EXERCISE PROMPT: Scan the entries and state how many lines contain "hidp". Write no other text.

WORKING DATA:
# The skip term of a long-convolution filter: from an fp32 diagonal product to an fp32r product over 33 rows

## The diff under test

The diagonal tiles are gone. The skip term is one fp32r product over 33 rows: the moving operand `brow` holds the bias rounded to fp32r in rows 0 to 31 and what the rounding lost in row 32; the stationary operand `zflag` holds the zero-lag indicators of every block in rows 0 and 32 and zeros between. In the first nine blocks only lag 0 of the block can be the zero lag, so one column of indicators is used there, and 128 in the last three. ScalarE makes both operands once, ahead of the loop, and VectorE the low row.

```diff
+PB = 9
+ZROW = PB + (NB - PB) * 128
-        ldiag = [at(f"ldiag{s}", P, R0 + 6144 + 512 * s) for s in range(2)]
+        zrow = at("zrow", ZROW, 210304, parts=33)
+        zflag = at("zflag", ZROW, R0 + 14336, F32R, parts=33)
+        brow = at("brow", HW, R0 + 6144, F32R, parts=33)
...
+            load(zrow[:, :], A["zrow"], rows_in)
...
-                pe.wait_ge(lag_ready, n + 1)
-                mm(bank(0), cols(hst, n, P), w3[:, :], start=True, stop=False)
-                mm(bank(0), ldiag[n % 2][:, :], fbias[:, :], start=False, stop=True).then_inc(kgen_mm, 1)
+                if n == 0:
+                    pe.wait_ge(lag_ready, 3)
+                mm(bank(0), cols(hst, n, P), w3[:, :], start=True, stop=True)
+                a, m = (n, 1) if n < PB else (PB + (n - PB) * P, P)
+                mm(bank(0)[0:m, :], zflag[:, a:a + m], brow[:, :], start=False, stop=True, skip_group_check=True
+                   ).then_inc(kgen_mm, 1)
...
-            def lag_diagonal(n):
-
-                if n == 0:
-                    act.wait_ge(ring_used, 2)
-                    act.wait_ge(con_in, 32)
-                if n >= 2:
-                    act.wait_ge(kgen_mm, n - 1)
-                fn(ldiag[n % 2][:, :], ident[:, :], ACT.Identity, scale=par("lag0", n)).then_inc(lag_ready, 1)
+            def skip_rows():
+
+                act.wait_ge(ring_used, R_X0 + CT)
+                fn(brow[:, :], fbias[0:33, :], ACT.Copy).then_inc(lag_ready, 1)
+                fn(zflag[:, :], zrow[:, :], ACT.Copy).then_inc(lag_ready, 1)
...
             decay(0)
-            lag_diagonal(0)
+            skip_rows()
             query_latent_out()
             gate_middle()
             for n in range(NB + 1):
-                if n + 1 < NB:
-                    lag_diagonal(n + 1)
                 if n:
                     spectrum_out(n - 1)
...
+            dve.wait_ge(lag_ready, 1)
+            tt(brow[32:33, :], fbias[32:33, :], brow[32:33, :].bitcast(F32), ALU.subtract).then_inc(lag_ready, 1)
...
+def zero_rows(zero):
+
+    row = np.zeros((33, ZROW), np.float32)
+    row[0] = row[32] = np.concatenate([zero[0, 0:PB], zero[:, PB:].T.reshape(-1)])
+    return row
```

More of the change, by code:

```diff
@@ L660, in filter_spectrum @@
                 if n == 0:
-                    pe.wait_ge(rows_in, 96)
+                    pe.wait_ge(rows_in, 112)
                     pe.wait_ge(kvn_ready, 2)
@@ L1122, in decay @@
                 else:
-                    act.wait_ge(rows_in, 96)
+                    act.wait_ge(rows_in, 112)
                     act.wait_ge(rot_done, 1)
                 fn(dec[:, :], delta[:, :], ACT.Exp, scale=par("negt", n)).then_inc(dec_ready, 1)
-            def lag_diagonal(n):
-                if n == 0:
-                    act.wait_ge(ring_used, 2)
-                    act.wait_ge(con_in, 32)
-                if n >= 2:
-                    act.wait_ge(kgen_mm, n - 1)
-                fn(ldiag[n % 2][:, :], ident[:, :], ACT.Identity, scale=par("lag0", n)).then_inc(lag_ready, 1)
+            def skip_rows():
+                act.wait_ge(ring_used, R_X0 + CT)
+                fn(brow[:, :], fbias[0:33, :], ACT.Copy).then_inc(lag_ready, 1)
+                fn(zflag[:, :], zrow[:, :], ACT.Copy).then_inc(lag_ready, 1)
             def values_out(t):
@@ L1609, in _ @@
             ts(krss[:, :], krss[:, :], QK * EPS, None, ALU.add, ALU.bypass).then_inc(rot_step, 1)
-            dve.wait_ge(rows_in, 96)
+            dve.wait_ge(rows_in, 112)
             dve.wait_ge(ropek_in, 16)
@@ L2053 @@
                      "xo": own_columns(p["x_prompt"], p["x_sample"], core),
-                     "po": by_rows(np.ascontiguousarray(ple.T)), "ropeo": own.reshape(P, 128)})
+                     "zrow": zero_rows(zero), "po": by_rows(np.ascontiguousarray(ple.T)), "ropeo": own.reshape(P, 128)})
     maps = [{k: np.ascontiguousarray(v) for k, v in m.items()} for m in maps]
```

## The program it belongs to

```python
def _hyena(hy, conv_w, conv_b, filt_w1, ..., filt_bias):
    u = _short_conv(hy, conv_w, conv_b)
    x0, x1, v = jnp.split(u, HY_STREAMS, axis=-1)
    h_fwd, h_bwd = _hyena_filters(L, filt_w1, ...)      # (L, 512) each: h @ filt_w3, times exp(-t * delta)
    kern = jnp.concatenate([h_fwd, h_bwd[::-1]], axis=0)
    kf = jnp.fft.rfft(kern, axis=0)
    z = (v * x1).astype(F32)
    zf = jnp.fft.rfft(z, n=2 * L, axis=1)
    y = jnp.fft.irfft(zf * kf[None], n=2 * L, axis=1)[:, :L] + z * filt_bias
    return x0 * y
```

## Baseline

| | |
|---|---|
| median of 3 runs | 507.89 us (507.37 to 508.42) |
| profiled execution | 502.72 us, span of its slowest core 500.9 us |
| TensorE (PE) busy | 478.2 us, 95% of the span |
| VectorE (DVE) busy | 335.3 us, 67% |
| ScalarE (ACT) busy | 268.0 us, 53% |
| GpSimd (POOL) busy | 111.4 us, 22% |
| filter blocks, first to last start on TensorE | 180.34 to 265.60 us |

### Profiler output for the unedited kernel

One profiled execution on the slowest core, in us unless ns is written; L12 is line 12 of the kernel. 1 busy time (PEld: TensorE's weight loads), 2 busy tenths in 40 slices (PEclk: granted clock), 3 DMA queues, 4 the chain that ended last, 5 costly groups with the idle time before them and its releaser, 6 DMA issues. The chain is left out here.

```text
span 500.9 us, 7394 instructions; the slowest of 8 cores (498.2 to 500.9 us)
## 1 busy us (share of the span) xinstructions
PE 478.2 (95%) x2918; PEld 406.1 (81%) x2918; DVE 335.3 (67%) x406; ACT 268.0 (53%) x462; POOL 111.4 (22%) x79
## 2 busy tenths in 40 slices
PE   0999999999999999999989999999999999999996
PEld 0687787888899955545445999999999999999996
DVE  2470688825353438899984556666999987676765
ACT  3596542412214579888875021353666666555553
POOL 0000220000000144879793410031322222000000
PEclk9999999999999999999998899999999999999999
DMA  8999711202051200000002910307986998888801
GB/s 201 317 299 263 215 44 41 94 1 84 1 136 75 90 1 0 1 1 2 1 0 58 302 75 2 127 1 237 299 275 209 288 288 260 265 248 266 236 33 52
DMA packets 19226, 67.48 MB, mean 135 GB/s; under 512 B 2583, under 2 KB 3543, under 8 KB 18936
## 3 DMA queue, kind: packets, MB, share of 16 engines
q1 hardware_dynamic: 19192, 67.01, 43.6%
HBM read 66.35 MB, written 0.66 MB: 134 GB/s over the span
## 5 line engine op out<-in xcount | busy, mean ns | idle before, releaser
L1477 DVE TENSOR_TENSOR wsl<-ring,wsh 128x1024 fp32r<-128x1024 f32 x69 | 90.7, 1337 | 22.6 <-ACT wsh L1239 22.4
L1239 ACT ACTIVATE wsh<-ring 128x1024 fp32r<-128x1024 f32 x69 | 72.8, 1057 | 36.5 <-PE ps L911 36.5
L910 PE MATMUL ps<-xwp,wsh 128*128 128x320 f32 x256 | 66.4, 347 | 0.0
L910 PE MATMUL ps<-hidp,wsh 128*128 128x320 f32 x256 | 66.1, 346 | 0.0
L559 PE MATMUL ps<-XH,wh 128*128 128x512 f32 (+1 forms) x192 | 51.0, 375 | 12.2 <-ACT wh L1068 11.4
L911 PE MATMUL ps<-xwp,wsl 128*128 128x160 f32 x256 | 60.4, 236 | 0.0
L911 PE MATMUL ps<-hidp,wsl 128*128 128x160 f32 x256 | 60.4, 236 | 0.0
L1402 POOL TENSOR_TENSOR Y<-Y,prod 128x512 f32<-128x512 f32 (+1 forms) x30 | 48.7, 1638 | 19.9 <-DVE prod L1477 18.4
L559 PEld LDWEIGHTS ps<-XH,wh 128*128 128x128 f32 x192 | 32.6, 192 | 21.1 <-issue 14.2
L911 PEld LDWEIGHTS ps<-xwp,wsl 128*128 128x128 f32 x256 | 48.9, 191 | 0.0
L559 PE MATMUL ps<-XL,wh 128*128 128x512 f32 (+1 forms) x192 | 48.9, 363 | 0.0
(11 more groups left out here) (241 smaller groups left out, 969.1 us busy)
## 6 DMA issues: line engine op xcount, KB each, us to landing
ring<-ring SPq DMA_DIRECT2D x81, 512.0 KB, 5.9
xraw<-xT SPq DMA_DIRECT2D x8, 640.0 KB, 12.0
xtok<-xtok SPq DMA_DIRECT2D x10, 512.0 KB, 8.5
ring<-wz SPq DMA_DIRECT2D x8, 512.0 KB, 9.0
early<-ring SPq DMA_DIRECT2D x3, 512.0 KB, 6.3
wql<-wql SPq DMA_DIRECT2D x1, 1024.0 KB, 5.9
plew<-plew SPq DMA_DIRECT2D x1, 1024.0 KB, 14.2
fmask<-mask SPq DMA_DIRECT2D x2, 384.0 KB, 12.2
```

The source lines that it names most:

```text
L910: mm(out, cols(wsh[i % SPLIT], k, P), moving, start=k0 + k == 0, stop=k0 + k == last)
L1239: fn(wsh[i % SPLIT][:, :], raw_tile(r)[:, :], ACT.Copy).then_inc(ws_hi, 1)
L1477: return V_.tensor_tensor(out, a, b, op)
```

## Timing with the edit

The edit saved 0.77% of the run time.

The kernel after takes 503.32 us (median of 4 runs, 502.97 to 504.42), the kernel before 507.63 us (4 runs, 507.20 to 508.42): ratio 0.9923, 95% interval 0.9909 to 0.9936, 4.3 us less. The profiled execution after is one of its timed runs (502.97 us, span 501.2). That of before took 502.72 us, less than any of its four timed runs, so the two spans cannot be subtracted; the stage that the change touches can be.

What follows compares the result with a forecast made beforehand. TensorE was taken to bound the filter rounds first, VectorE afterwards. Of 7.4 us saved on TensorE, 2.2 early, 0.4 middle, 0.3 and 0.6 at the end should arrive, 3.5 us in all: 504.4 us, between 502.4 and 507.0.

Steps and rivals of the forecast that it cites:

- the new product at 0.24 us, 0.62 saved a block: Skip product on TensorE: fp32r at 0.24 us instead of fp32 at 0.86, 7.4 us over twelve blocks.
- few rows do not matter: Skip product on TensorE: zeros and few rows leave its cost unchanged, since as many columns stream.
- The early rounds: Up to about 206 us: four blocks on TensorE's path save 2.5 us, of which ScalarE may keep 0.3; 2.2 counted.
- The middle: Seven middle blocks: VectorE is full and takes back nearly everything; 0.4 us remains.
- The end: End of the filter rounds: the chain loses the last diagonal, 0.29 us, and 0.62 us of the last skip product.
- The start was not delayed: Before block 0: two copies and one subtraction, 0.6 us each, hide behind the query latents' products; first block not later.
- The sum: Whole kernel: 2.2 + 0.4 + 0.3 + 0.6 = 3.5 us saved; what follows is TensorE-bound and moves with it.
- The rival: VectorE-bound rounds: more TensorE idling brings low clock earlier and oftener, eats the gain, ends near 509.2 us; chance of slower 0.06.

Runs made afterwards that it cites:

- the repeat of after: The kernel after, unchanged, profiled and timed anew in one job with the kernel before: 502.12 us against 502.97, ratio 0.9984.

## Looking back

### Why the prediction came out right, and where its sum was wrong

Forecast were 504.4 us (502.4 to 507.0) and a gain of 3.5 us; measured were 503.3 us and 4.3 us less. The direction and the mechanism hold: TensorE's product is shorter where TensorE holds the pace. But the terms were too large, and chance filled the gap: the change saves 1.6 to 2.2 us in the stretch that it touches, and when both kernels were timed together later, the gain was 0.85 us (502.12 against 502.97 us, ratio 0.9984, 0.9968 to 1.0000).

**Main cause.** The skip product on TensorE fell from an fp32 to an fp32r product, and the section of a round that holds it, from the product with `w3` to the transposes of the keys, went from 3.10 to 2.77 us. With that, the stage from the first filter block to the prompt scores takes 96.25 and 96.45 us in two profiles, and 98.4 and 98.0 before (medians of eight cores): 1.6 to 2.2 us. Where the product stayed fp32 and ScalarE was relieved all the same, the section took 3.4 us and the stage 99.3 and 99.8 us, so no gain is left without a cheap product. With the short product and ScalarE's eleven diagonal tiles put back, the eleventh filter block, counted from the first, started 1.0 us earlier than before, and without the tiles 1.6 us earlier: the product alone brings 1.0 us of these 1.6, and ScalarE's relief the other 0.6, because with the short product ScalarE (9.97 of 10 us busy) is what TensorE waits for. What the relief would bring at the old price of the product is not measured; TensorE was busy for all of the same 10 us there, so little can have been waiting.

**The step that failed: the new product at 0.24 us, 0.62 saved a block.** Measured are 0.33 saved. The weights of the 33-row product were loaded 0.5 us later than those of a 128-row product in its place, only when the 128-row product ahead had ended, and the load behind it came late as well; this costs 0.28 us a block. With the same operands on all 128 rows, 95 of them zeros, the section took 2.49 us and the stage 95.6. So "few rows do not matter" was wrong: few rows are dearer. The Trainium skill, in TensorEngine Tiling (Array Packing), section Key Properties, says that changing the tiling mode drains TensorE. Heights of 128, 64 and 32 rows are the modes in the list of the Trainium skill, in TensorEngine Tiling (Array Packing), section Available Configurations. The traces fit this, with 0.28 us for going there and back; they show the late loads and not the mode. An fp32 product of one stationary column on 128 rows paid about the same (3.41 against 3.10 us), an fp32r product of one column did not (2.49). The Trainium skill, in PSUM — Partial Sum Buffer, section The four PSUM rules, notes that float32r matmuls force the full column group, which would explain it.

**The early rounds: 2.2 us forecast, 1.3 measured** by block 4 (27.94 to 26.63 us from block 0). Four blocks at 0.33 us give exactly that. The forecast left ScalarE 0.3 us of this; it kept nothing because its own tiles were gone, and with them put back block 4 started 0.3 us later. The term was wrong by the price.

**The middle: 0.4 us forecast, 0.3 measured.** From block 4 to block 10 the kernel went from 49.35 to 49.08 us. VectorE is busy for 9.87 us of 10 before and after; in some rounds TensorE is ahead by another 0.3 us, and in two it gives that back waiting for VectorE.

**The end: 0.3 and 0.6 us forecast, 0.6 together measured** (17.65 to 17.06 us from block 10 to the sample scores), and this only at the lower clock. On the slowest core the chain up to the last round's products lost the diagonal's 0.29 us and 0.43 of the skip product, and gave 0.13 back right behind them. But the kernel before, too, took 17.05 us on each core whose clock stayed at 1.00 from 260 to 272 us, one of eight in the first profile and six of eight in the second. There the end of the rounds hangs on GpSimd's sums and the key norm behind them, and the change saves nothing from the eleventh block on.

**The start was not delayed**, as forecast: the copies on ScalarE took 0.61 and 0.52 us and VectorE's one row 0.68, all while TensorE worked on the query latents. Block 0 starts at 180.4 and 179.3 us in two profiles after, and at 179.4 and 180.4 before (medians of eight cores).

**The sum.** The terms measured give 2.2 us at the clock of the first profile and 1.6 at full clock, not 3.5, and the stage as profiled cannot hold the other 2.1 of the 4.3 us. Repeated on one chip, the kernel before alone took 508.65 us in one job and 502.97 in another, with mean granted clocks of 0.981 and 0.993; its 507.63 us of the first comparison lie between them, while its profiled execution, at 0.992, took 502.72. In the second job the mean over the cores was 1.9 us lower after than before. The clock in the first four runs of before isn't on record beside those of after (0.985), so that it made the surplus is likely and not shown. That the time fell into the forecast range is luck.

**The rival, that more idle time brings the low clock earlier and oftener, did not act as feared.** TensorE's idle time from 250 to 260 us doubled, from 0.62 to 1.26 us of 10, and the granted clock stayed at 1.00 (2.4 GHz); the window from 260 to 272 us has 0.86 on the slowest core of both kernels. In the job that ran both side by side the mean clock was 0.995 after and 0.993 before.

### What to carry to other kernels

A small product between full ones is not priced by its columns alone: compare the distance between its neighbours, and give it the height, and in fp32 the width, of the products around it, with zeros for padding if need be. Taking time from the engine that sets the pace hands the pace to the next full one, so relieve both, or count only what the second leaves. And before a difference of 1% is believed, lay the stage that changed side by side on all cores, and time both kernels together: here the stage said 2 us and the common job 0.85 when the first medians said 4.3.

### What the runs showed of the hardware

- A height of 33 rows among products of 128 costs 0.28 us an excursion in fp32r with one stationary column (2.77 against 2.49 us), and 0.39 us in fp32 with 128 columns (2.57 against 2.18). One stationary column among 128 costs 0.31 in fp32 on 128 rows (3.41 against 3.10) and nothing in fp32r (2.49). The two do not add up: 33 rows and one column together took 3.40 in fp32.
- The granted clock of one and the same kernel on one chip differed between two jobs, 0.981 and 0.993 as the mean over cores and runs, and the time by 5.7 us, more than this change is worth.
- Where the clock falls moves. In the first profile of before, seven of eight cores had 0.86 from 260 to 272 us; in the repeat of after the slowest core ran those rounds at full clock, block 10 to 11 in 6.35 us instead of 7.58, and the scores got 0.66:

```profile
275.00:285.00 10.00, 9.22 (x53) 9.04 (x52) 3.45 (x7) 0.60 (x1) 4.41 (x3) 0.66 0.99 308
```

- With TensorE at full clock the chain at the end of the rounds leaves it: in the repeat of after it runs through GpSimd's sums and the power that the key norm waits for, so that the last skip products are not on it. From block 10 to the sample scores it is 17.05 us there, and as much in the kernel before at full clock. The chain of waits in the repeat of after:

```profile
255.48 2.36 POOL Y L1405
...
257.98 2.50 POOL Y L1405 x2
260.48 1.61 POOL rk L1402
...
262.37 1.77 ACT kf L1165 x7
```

WRITTEN REPLY: 2